**What the task asks**
I need the number of lines in the data that contain the word "rmsnorm", and nothing beyond it.

**Information**
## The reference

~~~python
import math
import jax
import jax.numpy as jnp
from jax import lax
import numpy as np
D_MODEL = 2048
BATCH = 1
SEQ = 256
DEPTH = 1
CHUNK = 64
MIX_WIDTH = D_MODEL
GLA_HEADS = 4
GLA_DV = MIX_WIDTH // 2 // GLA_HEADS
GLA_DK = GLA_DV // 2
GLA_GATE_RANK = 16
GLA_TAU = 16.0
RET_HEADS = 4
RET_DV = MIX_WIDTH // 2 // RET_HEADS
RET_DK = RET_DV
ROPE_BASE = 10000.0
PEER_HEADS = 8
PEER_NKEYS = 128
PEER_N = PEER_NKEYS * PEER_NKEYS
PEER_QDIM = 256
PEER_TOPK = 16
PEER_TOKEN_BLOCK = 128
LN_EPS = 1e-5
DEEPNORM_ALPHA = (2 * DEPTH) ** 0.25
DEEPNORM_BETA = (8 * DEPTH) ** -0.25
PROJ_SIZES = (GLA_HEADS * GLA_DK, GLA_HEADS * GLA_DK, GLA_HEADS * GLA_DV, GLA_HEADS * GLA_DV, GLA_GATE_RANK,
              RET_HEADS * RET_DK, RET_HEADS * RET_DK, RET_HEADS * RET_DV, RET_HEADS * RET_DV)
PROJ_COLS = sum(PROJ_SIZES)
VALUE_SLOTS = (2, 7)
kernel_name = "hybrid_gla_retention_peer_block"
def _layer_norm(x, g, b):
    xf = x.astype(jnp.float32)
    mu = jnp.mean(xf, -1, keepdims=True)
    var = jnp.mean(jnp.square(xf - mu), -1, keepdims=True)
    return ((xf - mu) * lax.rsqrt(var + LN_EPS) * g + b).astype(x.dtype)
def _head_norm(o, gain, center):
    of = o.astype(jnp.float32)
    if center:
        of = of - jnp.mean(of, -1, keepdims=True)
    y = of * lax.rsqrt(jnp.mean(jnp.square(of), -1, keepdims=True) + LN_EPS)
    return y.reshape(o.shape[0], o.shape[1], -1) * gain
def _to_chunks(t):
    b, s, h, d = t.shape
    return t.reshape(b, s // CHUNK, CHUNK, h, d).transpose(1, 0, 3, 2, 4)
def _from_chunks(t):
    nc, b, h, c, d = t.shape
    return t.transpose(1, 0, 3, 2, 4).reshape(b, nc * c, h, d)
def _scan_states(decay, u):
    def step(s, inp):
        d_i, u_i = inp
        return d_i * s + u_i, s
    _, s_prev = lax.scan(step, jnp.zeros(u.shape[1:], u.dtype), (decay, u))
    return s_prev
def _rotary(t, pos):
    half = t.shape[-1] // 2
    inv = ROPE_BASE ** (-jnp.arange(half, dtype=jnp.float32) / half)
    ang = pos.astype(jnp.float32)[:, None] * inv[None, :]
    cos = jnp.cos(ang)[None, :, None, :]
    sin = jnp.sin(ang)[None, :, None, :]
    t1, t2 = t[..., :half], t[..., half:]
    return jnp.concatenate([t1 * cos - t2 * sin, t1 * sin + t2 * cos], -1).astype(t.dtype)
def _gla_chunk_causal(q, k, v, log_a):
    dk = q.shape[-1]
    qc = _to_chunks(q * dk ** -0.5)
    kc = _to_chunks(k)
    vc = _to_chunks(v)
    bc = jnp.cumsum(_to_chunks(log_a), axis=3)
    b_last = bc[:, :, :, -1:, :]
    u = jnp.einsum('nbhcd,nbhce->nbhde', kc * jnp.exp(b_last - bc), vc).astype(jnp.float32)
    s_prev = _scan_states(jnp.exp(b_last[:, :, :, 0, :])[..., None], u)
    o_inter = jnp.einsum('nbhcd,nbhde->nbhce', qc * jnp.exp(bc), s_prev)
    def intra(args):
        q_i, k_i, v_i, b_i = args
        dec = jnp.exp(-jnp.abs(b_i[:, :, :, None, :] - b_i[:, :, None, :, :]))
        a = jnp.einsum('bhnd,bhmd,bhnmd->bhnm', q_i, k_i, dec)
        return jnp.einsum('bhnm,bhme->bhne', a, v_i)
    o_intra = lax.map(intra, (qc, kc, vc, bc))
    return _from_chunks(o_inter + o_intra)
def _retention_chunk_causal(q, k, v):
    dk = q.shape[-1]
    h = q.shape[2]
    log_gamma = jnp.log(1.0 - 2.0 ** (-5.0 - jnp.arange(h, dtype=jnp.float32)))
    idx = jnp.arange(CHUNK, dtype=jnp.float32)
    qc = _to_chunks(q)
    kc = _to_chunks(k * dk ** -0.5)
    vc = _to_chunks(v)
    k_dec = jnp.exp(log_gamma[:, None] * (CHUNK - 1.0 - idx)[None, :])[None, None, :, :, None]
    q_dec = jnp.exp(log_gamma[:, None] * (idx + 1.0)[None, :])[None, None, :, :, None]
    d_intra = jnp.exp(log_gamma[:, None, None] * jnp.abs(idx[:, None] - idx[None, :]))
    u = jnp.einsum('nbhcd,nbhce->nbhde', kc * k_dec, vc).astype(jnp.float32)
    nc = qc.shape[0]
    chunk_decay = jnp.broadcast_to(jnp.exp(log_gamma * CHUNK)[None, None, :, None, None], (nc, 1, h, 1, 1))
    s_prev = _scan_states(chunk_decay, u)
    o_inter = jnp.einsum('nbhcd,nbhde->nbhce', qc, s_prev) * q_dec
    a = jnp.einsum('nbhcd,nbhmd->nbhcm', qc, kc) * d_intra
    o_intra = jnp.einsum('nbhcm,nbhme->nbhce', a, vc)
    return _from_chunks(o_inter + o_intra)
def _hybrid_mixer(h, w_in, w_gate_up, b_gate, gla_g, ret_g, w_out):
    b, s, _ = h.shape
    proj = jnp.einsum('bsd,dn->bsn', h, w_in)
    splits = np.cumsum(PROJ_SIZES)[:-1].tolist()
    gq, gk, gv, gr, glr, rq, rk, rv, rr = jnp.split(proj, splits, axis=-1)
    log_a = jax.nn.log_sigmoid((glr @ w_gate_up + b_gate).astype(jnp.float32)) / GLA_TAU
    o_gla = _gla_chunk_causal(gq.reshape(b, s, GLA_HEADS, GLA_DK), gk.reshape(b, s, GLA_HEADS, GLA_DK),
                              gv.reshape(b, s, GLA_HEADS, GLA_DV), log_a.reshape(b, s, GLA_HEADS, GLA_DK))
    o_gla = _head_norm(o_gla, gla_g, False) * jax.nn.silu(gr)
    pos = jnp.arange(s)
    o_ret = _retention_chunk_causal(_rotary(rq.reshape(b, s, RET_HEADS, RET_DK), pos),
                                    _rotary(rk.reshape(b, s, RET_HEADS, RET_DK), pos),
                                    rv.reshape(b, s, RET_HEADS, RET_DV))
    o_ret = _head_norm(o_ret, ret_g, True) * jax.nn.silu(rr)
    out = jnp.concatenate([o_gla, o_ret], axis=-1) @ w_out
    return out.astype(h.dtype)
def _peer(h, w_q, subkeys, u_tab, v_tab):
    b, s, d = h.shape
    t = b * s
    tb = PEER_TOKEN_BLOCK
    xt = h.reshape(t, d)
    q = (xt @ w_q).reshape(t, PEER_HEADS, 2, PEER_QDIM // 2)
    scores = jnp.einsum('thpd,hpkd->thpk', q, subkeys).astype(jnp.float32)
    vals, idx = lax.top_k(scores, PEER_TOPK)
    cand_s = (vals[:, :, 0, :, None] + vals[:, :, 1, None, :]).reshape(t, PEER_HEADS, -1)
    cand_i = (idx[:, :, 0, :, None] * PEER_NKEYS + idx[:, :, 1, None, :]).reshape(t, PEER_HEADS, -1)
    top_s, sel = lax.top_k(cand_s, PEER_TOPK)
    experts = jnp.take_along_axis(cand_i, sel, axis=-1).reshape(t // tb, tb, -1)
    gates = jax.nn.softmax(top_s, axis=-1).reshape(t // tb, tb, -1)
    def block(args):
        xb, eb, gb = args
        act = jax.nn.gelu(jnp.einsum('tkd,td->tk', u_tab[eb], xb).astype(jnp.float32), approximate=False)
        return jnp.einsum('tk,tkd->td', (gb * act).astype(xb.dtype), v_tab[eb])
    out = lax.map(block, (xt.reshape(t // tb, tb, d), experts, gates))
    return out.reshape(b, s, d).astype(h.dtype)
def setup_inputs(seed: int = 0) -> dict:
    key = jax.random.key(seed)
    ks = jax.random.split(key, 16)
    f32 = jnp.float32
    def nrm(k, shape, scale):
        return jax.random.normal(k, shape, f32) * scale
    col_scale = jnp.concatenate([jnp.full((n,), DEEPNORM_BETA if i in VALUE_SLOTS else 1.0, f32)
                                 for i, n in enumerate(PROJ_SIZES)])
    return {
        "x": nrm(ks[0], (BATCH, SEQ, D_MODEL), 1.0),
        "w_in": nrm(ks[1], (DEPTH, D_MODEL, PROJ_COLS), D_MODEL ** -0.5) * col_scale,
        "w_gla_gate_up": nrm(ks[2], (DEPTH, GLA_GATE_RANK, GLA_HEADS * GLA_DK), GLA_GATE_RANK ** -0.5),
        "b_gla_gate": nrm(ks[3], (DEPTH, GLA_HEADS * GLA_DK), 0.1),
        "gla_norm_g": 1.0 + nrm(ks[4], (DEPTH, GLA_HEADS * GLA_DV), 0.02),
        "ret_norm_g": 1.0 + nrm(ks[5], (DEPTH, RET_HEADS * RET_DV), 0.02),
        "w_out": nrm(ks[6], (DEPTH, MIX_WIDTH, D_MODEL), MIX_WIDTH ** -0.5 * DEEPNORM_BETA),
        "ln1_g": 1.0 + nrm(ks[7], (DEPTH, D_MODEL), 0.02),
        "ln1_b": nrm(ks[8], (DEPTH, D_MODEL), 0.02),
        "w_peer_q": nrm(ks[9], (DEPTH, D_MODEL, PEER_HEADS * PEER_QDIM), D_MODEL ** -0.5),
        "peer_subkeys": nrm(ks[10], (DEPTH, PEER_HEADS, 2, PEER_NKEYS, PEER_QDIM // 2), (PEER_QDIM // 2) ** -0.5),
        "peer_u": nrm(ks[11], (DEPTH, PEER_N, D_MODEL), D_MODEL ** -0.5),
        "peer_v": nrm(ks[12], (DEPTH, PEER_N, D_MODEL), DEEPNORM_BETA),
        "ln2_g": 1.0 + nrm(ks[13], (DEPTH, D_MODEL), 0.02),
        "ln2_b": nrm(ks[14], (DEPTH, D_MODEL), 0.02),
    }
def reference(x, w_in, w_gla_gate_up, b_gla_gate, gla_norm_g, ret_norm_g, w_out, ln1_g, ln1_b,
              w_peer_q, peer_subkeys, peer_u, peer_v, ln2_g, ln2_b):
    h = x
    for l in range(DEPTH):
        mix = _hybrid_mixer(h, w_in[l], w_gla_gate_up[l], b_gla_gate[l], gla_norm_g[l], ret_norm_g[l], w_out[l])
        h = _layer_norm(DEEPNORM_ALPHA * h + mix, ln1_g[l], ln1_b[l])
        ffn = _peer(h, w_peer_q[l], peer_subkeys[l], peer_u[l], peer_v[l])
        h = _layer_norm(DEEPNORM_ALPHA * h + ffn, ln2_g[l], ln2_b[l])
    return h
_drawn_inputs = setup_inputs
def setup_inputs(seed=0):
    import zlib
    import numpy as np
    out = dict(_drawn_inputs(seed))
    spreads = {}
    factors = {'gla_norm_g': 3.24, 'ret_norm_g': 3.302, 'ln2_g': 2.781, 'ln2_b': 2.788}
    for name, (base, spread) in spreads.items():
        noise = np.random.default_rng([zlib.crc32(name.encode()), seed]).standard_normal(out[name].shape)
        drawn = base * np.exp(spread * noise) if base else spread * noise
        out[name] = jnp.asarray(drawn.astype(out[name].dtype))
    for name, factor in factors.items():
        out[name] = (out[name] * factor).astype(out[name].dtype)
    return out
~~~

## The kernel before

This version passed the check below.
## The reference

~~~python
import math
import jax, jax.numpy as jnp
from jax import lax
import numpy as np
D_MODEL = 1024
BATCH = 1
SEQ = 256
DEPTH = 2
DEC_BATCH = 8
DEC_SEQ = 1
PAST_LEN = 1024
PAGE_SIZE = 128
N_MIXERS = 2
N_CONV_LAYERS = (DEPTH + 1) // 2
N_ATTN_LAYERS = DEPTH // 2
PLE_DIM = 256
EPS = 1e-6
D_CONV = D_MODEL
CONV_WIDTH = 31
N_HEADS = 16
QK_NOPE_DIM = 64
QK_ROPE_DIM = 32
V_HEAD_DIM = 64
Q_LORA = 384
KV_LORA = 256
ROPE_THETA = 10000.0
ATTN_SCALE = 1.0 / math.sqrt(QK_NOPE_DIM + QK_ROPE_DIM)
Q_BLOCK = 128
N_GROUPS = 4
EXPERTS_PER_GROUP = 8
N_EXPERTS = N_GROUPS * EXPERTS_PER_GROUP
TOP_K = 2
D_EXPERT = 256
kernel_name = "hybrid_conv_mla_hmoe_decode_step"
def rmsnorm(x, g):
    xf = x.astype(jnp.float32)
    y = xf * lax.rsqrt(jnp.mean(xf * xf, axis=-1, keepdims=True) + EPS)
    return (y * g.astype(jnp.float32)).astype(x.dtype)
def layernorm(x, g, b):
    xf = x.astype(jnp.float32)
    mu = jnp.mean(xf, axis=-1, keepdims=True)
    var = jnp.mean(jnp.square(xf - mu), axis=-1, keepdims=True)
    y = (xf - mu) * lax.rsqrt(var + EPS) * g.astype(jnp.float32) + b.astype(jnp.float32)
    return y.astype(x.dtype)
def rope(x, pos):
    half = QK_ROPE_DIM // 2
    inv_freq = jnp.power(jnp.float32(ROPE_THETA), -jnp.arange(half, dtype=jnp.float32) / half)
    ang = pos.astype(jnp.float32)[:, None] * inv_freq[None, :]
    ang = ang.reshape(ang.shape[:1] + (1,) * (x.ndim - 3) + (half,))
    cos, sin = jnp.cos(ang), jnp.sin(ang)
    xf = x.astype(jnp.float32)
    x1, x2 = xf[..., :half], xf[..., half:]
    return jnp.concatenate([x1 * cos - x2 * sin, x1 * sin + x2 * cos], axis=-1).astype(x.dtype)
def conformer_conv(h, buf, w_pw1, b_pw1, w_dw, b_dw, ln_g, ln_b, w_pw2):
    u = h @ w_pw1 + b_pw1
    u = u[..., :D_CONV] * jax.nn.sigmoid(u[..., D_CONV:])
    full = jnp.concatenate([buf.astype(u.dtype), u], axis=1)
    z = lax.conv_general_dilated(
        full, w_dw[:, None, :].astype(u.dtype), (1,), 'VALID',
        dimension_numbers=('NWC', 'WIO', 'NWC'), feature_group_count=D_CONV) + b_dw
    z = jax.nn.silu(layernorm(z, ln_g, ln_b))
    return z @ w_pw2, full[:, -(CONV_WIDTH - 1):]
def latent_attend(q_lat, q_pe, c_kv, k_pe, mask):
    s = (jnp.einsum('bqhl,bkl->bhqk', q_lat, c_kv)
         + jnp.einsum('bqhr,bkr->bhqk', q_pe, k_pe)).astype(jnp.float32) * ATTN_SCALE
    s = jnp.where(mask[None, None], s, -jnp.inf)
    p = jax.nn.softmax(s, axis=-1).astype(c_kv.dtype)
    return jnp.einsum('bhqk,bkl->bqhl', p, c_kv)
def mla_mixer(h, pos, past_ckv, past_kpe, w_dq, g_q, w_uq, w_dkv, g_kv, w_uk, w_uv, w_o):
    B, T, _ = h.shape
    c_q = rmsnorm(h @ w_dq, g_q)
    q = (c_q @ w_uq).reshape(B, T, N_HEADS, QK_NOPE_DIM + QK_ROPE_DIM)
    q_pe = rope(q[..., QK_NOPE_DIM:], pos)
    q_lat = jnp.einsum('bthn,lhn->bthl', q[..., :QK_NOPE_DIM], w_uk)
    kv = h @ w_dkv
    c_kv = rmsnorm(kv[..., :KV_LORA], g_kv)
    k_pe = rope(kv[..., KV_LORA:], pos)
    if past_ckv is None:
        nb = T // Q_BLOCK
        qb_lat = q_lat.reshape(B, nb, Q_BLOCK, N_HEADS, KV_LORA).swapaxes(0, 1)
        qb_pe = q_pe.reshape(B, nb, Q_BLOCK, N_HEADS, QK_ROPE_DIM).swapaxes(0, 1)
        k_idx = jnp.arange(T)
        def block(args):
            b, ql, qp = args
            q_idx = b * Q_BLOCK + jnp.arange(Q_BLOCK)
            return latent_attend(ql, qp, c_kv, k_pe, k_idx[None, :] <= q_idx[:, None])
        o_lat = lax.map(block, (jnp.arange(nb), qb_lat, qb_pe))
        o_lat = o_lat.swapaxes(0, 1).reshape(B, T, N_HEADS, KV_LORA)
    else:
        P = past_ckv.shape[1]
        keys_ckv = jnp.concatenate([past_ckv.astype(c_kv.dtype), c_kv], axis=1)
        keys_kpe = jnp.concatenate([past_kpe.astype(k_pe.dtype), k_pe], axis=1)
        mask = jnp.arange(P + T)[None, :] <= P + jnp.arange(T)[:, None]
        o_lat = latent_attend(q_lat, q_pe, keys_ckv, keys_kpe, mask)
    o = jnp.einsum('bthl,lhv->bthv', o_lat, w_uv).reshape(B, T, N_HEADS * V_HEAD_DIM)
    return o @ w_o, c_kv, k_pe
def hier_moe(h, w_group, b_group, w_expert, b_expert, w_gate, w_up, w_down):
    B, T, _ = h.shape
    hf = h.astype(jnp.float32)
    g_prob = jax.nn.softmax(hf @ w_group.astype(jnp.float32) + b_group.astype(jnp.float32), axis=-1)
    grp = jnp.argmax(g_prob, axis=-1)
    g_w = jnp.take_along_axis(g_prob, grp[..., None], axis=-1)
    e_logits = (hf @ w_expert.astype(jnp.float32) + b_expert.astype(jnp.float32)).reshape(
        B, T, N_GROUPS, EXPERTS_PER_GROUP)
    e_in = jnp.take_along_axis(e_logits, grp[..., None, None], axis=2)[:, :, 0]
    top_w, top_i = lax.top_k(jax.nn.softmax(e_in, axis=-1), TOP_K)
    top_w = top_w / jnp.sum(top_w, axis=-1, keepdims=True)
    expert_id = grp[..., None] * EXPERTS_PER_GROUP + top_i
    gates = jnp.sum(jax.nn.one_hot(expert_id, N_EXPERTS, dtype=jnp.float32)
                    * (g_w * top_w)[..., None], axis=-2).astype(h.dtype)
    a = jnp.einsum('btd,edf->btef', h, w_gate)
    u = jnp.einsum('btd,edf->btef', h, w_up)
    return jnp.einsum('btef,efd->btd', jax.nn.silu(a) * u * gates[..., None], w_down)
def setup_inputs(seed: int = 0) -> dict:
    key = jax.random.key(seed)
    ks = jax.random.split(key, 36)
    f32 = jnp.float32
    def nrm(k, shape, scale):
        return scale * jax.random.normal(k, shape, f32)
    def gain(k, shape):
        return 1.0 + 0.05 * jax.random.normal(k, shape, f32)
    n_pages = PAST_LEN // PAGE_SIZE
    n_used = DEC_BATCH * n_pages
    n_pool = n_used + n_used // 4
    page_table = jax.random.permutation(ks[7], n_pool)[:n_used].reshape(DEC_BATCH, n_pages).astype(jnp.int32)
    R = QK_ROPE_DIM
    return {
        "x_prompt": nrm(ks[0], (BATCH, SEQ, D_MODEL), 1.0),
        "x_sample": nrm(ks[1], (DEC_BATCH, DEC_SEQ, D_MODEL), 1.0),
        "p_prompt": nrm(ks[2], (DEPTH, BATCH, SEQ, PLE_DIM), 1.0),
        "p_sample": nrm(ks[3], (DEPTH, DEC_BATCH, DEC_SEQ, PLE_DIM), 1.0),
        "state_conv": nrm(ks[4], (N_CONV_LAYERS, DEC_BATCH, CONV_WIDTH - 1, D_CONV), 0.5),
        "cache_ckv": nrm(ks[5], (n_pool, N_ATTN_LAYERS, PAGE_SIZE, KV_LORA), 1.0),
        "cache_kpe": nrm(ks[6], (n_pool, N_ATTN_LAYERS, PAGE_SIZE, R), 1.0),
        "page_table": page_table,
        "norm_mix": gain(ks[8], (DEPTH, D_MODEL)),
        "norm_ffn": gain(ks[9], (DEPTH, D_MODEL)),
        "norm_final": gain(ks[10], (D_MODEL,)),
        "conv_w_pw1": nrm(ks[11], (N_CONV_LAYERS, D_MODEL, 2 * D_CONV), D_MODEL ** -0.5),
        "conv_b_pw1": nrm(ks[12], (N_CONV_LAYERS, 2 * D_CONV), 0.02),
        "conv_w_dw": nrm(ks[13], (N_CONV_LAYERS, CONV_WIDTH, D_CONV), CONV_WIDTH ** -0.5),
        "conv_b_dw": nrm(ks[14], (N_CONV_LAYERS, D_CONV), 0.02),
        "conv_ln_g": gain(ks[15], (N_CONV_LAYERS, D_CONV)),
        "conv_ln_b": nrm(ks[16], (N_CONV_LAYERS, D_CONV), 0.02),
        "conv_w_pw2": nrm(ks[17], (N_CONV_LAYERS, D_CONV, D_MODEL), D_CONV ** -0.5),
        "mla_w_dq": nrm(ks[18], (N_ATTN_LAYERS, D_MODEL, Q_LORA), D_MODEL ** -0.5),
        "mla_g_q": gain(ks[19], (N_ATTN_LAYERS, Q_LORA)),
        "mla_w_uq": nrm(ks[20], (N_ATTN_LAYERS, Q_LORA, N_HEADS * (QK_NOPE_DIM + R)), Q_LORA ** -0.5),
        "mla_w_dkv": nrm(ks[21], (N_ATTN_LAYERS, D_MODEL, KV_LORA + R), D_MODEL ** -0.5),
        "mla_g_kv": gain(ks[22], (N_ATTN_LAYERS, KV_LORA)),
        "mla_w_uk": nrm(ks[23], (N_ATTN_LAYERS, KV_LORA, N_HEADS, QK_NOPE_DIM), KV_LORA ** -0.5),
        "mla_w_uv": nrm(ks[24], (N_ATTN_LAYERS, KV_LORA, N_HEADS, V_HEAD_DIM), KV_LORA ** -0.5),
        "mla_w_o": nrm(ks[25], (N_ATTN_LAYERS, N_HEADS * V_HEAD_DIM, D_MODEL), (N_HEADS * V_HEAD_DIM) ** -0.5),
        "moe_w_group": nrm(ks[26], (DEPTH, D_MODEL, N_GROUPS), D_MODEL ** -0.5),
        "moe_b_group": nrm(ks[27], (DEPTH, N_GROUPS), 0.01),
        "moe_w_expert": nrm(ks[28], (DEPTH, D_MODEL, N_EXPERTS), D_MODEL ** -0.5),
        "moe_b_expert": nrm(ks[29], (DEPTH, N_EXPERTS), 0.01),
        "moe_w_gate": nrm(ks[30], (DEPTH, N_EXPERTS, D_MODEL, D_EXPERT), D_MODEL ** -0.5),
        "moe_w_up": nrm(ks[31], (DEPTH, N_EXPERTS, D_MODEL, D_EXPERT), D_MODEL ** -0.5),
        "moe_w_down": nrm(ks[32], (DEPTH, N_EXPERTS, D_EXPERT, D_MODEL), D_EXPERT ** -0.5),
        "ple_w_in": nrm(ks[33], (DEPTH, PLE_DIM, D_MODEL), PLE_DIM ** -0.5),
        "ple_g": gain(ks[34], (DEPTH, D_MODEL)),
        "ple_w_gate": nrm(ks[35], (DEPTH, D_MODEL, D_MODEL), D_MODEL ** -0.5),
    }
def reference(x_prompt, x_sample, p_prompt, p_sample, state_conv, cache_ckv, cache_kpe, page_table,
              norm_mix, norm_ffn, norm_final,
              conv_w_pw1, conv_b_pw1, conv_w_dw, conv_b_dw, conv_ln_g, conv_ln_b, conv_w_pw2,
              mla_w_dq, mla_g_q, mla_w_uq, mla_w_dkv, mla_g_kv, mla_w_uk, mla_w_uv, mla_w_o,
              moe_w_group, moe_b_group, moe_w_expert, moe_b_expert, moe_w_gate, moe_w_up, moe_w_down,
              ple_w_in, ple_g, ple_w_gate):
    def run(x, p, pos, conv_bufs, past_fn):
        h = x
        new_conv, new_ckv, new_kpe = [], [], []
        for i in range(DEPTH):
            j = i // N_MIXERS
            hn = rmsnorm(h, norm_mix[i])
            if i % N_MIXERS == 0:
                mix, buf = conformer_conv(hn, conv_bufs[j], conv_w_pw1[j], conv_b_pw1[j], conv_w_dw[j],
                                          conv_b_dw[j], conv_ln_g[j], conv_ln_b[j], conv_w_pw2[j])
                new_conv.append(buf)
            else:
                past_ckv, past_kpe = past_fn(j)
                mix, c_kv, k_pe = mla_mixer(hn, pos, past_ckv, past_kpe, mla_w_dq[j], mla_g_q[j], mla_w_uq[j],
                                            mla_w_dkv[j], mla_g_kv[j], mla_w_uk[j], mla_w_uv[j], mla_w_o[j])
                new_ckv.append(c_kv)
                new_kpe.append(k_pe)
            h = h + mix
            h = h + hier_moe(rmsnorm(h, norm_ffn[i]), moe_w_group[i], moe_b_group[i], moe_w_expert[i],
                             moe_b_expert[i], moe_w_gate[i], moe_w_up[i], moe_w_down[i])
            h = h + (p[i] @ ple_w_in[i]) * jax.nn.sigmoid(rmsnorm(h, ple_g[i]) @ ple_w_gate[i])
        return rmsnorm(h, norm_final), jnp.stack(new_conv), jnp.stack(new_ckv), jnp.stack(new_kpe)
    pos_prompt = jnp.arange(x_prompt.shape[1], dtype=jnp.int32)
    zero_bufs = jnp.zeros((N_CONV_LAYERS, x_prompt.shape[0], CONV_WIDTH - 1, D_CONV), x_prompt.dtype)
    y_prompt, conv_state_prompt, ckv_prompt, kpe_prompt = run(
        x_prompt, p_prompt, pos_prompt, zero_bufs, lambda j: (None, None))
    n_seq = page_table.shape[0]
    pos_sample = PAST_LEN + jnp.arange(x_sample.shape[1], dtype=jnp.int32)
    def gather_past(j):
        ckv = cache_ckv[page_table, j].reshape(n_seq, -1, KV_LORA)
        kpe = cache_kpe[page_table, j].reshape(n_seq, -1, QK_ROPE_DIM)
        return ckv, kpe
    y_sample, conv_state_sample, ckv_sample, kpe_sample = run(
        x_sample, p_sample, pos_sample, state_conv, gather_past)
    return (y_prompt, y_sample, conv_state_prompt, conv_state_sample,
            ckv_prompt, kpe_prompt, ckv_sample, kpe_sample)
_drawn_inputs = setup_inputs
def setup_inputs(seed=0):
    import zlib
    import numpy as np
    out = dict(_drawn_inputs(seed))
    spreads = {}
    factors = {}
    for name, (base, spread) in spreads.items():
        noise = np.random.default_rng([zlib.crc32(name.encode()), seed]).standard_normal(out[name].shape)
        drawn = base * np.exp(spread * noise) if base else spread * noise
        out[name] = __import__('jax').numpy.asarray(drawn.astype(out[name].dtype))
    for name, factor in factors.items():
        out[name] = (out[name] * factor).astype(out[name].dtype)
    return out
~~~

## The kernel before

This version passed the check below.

**Solved problem**
7